■ Prompt
When a line of the entries contains "irho", please list that line.

===== Data records

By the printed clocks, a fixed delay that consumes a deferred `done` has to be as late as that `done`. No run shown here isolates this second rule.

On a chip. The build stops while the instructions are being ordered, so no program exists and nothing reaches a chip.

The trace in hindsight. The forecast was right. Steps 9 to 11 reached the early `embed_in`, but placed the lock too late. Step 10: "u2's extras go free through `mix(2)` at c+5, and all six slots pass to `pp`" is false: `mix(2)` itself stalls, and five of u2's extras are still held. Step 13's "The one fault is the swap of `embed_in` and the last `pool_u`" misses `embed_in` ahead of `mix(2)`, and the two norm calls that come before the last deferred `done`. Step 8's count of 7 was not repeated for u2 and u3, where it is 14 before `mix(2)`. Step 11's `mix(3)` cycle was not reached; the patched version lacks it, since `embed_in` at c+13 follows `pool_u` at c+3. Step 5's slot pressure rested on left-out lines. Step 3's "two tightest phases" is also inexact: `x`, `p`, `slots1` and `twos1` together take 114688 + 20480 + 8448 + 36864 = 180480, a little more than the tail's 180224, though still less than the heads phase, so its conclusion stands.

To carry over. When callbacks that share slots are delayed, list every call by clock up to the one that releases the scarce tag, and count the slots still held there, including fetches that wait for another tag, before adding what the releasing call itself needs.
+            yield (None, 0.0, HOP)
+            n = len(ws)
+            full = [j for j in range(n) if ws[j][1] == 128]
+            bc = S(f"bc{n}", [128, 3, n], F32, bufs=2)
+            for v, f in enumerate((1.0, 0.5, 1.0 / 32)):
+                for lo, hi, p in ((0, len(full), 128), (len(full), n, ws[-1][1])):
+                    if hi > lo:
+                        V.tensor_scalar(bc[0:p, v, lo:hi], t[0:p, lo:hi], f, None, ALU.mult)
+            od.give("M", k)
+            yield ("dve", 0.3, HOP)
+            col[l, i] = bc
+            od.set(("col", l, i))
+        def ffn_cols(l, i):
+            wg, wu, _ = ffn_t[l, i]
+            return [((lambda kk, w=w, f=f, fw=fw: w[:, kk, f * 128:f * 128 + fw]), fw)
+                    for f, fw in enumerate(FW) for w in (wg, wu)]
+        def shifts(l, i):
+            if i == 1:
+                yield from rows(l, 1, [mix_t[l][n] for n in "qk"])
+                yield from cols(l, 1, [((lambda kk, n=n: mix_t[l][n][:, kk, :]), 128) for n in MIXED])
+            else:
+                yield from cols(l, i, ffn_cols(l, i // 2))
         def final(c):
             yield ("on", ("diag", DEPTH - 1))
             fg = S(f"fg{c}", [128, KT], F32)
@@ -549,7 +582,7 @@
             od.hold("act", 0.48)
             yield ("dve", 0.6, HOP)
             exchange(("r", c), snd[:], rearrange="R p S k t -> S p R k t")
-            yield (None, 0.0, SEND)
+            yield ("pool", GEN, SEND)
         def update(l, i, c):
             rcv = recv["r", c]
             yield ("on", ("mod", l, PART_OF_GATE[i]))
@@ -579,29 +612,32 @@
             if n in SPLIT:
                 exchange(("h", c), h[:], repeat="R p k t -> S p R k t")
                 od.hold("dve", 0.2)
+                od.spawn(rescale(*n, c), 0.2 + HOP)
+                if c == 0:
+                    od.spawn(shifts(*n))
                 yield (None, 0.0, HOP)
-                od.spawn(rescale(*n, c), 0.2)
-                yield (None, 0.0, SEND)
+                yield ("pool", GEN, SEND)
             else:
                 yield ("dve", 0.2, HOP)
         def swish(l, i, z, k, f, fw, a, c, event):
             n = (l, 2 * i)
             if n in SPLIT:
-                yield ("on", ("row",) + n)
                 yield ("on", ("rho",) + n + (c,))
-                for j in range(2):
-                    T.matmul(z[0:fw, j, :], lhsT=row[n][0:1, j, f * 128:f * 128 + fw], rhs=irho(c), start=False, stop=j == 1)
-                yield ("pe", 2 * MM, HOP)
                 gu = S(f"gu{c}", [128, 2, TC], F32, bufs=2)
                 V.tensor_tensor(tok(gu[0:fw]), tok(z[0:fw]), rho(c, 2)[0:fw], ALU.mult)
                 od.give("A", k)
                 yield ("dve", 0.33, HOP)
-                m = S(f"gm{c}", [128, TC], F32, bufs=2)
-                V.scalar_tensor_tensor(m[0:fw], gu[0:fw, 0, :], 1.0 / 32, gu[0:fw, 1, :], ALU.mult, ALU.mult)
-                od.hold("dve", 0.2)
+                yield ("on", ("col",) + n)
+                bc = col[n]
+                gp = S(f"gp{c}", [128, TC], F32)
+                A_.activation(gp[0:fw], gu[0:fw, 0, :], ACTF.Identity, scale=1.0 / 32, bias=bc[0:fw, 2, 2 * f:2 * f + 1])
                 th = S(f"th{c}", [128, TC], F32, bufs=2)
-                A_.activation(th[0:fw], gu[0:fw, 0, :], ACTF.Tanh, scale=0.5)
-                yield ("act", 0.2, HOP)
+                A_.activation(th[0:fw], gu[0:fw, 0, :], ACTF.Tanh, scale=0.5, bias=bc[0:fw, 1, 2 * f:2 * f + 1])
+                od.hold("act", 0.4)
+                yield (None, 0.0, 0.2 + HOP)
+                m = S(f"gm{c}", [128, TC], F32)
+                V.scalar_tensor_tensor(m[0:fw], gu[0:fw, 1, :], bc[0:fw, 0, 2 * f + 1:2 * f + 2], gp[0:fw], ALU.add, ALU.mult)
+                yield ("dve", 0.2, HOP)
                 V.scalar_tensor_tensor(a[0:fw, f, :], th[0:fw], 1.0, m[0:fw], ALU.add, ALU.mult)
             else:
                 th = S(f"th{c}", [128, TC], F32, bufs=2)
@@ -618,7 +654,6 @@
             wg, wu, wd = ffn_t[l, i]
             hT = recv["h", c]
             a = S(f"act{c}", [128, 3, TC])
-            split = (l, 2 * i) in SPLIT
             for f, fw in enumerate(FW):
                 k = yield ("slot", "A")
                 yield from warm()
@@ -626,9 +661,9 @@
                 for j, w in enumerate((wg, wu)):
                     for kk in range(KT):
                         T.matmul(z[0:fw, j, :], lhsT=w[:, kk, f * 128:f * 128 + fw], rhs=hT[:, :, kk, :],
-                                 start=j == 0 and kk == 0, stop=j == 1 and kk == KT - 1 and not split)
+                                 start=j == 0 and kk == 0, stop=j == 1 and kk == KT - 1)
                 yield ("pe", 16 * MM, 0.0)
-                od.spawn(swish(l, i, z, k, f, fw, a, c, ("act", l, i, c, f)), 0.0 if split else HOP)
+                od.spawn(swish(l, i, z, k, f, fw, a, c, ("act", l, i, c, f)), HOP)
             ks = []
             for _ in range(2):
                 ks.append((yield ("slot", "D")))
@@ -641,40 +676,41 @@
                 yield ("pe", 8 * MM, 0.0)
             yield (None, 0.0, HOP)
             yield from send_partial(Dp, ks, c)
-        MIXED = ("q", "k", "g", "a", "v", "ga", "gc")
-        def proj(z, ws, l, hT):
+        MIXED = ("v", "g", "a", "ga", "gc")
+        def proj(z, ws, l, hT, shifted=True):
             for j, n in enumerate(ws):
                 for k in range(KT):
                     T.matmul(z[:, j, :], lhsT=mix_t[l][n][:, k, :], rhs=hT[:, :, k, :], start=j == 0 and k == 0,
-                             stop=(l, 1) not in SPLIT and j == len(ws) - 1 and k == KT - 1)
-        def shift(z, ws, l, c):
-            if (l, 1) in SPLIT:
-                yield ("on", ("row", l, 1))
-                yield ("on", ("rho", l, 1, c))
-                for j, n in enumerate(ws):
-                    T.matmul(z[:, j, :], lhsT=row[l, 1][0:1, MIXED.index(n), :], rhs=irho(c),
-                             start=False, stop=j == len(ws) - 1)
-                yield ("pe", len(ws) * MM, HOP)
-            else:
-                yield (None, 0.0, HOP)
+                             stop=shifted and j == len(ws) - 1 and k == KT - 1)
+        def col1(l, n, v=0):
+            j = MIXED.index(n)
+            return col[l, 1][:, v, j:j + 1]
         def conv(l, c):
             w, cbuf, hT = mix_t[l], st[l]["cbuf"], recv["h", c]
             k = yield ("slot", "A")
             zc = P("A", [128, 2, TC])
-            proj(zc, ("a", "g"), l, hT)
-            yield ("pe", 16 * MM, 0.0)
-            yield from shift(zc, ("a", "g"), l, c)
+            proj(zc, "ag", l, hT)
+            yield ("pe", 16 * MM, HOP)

==========

■ Output below
-                    T.matmul(z[0:fw, j, :], lhsT=row[n][0:1, j, f * 128:f * 128 + fw], rhs=irho(c), start=False, stop=j == 1)
-                    T.matmul(z[:, j, :], lhsT=row[l, 1][0:1, MIXED.index(n), :], rhs=irho(c),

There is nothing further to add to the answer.